EXERCISE DATA —

━━━━━━

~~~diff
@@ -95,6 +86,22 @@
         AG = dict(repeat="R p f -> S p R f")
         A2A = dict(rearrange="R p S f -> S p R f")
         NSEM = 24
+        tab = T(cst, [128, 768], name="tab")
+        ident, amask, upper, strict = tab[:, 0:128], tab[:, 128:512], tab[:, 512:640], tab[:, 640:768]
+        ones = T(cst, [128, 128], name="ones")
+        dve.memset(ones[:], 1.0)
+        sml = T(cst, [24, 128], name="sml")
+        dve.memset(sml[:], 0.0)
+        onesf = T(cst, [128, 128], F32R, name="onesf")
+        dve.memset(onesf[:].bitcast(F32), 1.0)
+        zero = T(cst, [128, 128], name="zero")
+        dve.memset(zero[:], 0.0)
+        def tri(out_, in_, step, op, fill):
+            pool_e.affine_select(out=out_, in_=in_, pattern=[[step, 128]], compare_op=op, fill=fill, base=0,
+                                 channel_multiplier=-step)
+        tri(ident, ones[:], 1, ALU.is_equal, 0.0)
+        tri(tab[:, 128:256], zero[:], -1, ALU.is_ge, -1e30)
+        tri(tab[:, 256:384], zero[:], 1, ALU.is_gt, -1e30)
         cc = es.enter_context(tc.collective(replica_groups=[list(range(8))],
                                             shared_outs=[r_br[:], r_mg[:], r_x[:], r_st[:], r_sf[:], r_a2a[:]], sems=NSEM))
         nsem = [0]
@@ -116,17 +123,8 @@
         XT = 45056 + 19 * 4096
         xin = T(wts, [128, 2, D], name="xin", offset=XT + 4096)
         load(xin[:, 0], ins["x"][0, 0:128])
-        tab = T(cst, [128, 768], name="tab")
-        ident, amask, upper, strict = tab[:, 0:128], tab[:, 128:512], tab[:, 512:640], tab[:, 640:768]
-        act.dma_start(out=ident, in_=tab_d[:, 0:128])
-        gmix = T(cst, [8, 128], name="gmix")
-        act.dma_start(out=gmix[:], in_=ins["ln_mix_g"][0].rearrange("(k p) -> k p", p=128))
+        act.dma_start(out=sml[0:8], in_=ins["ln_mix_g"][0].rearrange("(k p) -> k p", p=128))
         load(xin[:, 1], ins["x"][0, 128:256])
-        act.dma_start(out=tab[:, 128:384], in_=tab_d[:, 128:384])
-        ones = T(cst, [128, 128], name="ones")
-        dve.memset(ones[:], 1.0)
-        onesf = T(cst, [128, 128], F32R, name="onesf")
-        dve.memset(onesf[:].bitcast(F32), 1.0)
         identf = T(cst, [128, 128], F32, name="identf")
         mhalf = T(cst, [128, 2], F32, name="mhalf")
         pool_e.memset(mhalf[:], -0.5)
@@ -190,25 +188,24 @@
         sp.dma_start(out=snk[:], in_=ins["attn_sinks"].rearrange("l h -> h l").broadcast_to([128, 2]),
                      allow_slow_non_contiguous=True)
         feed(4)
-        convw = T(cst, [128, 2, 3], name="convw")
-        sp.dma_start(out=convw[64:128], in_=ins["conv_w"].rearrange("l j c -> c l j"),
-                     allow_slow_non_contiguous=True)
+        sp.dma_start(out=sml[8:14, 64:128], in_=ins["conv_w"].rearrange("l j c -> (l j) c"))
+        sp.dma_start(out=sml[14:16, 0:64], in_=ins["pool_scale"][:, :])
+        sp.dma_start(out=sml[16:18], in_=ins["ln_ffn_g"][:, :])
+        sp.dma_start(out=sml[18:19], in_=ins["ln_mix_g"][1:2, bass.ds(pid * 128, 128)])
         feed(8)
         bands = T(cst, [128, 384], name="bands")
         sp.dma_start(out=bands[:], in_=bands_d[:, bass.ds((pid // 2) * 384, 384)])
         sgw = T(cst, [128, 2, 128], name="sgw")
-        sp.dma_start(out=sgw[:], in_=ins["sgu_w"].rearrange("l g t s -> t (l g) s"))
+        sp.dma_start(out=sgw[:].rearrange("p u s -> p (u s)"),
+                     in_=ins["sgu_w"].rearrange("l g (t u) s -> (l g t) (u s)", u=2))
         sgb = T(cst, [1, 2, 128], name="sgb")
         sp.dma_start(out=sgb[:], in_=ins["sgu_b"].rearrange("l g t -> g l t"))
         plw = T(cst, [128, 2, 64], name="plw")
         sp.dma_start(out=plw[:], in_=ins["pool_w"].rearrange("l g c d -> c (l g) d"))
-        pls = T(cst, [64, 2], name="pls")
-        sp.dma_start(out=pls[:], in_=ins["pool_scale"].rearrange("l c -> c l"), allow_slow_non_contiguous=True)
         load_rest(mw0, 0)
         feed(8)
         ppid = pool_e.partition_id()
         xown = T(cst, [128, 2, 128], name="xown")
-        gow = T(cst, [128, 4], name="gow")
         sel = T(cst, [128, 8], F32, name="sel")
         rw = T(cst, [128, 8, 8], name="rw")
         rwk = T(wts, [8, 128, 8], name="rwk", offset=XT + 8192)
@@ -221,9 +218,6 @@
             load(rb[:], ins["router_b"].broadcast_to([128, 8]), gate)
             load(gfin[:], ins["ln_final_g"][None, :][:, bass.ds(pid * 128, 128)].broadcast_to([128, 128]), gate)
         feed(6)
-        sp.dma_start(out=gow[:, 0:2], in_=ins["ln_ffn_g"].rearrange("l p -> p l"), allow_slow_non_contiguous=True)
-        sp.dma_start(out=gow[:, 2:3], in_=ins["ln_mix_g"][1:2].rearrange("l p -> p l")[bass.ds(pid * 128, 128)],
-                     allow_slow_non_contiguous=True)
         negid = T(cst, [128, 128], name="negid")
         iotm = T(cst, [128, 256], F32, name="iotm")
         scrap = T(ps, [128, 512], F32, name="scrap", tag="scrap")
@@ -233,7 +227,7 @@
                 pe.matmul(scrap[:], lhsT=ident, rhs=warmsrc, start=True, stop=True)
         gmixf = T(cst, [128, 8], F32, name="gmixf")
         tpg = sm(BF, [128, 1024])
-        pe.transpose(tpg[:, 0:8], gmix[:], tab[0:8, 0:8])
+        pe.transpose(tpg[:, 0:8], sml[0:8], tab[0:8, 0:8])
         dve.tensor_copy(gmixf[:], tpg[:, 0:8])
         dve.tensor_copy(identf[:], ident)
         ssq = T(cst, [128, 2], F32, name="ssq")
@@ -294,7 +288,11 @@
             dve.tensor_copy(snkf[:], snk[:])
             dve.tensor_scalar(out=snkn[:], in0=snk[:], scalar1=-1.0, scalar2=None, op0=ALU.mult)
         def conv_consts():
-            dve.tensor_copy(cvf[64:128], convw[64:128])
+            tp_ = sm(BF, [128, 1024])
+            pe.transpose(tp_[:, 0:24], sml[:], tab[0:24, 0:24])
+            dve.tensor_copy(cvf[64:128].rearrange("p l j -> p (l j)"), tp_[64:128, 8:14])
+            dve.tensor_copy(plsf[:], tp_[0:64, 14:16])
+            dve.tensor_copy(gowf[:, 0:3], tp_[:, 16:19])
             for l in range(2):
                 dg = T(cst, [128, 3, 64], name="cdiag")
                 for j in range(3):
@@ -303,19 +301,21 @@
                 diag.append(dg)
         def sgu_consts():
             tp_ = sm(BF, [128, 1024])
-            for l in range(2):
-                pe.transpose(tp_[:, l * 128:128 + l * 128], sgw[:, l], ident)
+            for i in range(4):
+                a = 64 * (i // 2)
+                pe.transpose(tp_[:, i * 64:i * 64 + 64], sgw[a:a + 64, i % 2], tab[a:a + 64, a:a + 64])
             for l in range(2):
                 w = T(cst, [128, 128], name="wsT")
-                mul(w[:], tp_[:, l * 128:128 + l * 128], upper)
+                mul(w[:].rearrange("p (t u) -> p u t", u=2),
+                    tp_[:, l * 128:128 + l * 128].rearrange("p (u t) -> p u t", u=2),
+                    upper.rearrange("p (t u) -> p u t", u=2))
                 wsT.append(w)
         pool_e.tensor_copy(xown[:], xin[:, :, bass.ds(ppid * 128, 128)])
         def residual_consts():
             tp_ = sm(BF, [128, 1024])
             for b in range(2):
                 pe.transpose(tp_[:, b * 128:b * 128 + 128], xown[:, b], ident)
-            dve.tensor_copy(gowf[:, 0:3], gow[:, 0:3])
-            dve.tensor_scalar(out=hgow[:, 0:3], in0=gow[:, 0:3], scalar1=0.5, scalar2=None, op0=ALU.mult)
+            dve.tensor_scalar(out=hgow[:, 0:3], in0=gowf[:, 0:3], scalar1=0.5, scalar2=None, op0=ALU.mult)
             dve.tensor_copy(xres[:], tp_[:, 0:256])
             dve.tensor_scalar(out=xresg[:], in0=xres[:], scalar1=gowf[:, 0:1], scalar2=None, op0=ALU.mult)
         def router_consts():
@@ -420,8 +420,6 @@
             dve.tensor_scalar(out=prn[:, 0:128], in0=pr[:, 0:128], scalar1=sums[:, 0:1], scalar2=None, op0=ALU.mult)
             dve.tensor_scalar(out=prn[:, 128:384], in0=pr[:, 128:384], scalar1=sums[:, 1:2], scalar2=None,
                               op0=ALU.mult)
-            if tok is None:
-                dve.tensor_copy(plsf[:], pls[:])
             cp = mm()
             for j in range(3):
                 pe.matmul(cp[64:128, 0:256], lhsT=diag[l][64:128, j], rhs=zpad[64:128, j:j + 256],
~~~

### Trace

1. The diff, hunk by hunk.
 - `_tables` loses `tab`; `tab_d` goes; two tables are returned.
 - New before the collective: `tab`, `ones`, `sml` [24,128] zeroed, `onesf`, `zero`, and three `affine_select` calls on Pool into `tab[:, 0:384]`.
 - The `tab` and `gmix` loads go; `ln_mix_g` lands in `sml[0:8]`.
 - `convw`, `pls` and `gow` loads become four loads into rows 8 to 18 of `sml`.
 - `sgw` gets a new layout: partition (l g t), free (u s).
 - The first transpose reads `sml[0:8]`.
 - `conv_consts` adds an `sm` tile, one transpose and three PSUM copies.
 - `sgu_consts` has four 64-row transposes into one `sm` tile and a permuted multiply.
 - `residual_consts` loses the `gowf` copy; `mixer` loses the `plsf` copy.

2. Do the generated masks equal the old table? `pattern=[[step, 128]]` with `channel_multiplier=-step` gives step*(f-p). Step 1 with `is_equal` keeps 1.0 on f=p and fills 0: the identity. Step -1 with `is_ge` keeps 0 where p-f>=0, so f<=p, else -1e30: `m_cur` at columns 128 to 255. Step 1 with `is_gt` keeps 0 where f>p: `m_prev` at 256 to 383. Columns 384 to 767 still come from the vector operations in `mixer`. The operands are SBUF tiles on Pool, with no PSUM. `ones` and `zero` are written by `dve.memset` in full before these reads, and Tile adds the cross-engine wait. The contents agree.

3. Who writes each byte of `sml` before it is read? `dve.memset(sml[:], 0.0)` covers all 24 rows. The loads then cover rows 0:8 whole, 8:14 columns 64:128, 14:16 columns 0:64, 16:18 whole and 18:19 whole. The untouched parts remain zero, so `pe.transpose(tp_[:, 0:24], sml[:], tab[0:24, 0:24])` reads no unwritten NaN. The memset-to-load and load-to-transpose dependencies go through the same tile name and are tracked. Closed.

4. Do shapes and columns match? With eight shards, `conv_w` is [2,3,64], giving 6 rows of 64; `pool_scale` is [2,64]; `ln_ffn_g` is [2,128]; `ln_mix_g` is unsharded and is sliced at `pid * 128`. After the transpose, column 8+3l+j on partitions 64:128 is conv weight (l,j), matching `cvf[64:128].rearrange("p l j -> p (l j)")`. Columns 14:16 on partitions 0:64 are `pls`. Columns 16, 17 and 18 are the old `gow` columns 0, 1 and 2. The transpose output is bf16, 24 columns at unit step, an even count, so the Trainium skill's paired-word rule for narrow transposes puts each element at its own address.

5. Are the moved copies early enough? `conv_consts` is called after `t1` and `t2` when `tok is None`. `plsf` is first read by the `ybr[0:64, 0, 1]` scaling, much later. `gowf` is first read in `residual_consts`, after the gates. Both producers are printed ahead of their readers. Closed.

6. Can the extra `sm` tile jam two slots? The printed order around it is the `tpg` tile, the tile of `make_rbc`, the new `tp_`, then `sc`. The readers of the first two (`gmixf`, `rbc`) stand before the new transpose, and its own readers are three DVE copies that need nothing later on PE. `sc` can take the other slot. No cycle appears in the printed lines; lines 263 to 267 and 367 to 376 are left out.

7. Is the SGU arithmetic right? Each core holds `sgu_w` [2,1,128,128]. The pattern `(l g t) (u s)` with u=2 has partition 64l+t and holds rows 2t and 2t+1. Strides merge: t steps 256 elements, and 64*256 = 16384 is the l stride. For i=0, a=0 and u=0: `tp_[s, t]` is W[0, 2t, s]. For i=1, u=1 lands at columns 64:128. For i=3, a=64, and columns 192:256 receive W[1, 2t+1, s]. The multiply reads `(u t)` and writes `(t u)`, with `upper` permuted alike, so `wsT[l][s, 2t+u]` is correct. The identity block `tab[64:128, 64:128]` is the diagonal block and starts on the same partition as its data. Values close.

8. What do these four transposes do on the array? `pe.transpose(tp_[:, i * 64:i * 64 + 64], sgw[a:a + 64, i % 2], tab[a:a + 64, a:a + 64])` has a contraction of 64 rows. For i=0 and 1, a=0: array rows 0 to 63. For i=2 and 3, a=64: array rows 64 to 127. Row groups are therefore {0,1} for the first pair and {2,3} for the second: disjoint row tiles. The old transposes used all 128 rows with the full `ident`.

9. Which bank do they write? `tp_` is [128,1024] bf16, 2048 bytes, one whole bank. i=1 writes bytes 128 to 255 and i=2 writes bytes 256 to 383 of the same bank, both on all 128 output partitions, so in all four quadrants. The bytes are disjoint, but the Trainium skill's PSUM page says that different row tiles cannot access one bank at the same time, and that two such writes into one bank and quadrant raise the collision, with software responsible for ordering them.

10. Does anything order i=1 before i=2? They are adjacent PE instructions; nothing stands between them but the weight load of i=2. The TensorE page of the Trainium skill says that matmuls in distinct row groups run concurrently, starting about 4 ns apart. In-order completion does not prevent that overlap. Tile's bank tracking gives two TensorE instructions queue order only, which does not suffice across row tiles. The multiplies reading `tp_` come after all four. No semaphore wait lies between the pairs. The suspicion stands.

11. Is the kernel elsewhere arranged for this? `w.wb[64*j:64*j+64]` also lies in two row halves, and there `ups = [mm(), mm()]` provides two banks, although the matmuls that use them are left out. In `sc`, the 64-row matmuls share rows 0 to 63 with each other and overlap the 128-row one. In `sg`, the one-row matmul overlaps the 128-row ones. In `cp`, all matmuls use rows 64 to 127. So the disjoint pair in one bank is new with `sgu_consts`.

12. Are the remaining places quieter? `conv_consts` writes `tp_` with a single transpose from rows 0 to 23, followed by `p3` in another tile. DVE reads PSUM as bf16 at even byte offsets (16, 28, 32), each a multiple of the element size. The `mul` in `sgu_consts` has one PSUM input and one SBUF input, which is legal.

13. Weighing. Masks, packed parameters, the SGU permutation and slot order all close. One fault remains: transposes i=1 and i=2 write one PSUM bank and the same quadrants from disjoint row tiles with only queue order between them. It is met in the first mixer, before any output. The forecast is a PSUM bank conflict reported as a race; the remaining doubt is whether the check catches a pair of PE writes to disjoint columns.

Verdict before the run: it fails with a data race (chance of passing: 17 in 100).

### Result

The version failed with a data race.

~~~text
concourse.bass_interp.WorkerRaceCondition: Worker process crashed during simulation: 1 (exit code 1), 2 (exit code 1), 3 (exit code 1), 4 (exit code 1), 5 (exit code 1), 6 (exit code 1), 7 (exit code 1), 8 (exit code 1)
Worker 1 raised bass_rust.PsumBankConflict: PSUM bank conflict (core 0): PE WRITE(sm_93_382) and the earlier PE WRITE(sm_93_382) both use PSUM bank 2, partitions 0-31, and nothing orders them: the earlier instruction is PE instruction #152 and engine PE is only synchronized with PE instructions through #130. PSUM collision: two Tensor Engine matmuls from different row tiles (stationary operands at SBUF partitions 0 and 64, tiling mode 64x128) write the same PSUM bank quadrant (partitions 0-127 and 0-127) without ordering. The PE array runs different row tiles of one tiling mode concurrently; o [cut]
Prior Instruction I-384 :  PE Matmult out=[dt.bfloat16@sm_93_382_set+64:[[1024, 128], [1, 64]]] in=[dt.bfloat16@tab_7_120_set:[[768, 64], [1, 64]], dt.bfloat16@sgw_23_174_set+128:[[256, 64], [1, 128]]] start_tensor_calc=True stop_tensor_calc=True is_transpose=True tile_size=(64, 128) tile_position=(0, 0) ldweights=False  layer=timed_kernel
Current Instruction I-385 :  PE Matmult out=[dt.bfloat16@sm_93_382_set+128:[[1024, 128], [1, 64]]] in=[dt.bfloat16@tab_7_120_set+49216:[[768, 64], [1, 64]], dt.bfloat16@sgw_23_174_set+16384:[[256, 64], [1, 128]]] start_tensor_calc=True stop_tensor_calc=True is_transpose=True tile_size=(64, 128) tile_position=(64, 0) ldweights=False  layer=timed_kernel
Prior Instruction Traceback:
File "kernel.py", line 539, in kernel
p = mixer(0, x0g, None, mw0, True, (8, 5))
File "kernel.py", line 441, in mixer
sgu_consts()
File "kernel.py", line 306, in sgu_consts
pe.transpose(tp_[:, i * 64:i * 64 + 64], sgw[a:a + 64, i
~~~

━━━━━━

WORK REQUEST —
Among the lines above, find those that contain the word "File" and copy them.

RESPONSE TO THIS TASK —
File "kernel.py", line 539, in kernel
File "kernel.py", line 441, in mixer
File "kernel.py", line 306, in sgu_consts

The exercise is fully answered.